**Data for this exercise**:
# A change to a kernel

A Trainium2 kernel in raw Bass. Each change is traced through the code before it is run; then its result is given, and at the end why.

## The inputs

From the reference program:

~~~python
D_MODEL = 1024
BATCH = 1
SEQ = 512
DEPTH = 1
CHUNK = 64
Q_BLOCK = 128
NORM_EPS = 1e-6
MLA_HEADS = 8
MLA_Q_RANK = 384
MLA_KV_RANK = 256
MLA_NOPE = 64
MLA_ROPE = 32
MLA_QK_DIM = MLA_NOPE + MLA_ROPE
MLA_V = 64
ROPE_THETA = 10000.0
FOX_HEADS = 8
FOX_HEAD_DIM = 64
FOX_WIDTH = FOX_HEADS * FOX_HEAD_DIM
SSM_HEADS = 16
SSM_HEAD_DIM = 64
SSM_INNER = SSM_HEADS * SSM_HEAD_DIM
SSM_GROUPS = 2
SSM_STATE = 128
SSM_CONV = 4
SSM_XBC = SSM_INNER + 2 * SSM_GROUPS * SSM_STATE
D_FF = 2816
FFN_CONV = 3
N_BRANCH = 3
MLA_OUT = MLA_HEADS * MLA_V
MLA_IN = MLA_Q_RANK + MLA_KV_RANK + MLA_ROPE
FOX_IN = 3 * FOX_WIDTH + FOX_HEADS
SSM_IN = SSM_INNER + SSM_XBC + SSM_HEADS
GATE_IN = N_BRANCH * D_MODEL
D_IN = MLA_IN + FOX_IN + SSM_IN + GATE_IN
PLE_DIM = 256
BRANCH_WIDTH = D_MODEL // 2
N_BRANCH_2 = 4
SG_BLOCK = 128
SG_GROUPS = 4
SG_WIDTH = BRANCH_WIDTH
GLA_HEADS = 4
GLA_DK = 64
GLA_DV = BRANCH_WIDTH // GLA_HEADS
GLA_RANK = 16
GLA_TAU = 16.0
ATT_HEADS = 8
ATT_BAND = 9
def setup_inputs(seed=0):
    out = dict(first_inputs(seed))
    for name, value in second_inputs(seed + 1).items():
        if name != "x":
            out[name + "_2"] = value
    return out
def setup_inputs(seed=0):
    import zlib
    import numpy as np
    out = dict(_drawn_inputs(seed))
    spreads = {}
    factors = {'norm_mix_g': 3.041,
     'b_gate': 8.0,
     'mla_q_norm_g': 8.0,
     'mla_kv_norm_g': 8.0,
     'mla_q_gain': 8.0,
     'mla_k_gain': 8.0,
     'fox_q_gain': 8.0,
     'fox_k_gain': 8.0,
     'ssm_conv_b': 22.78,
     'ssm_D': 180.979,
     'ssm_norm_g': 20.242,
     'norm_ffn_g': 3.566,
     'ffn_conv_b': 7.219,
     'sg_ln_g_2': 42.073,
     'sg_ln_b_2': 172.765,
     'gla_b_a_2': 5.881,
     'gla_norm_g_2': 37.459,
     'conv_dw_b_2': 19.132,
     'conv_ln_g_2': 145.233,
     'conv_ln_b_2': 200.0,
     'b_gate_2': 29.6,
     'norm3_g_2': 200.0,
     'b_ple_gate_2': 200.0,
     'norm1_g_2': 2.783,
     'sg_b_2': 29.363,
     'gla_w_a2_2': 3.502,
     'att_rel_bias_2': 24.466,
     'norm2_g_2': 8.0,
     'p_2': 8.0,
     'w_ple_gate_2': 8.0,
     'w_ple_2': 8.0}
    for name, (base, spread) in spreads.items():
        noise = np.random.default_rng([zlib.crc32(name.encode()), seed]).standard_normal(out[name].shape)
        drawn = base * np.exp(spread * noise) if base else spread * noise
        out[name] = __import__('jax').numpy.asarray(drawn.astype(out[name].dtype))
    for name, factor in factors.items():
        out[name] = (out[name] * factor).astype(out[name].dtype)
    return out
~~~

**Required action**:
Copy the material above back out, exactly as written.

**Task solution**:
# A change to a kernel

A Trainium2 kernel in raw Bass. Each change is traced through the code before it is run; then its result is given, and at the end why.

## The inputs

From the reference program:

~~~python
D_MODEL = 1024
BATCH = 1
SEQ = 512
DEPTH = 1
CHUNK = 64
Q_BLOCK = 128
NORM_EPS = 1e-6
MLA_HEADS = 8
MLA_Q_RANK = 384
MLA_KV_RANK = 256
MLA_NOPE = 64
MLA_ROPE = 32
MLA_QK_DIM = MLA_NOPE + MLA_ROPE
MLA_V = 64
ROPE_THETA = 10000.0
FOX_HEADS = 8
FOX_HEAD_DIM = 64
FOX_WIDTH = FOX_HEADS * FOX_HEAD_DIM
SSM_HEADS = 16
SSM_HEAD_DIM = 64
SSM_INNER = SSM_HEADS * SSM_HEAD_DIM
SSM_GROUPS = 2
SSM_STATE = 128
SSM_CONV = 4
SSM_XBC = SSM_INNER + 2 * SSM_GROUPS * SSM_STATE
D_FF = 2816
FFN_CONV = 3
N_BRANCH = 3
MLA_OUT = MLA_HEADS * MLA_V
MLA_IN = MLA_Q_RANK + MLA_KV_RANK + MLA_ROPE
FOX_IN = 3 * FOX_WIDTH + FOX_HEADS
SSM_IN = SSM_INNER + SSM_XBC + SSM_HEADS
GATE_IN = N_BRANCH * D_MODEL
D_IN = MLA_IN + FOX_IN + SSM_IN + GATE_IN
PLE_DIM = 256
BRANCH_WIDTH = D_MODEL // 2
N_BRANCH_2 = 4
SG_BLOCK = 128
SG_GROUPS = 4
SG_WIDTH = BRANCH_WIDTH
GLA_HEADS = 4
GLA_DK = 64
GLA_DV = BRANCH_WIDTH // GLA_HEADS
GLA_RANK = 16
GLA_TAU = 16.0
ATT_HEADS = 8
ATT_BAND = 9
def setup_inputs(seed=0):
    out = dict(first_inputs(seed))
    for name, value in second_inputs(seed + 1).items():
        if name != "x":
            out[name + "_2"] = value
    return out
def setup_inputs(seed=0):
    import zlib
    import numpy as np
    out = dict(_drawn_inputs(seed))
    spreads = {}
    factors = {'norm_mix_g': 3.041,
     'b_gate': 8.0,
     'mla_q_norm_g': 8.0,
     'mla_kv_norm_g': 8.0,
     'mla_q_gain': 8.0,
     'mla_k_gain': 8.0,
     'fox_q_gain': 8.0,
     'fox_k_gain': 8.0,
     'ssm_conv_b': 22.78,
     'ssm_D': 180.979,
     'ssm_norm_g': 20.242,
     'norm_ffn_g': 3.566,
     'ffn_conv_b': 7.219,
     'sg_ln_g_2': 42.073,
     'sg_ln_b_2': 172.765,
     'gla_b_a_2': 5.881,
     'gla_norm_g_2': 37.459,
     'conv_dw_b_2': 19.132,
     'conv_ln_g_2': 145.233,
     'conv_ln_b_2': 200.0,
     'b_gate_2': 29.6,
     'norm3_g_2': 200.0,
     'b_ple_gate_2': 200.0,
     'norm1_g_2': 2.783,
     'sg_b_2': 29.363,
     'gla_w_a2_2': 3.502,
     'att_rel_bias_2': 24.466,
     'norm2_g_2': 8.0,
     'p_2': 8.0,
     'w_ple_gate_2': 8.0,
     'w_ple_2': 8.0}
    for name, (base, spread) in spreads.items():
        noise = np.random.default_rng([zlib.crc32(name.encode()), seed]).standard_normal(out[name].shape)
        drawn = base * np.exp(spread * noise) if base else spread * noise
        out[name] = __import__('jax').numpy.asarray(drawn.astype(out[name].dtype))
    for name, factor in factors.items():
        out[name] = (out[name] * factor).astype(out[name].dtype)
    return out
~~~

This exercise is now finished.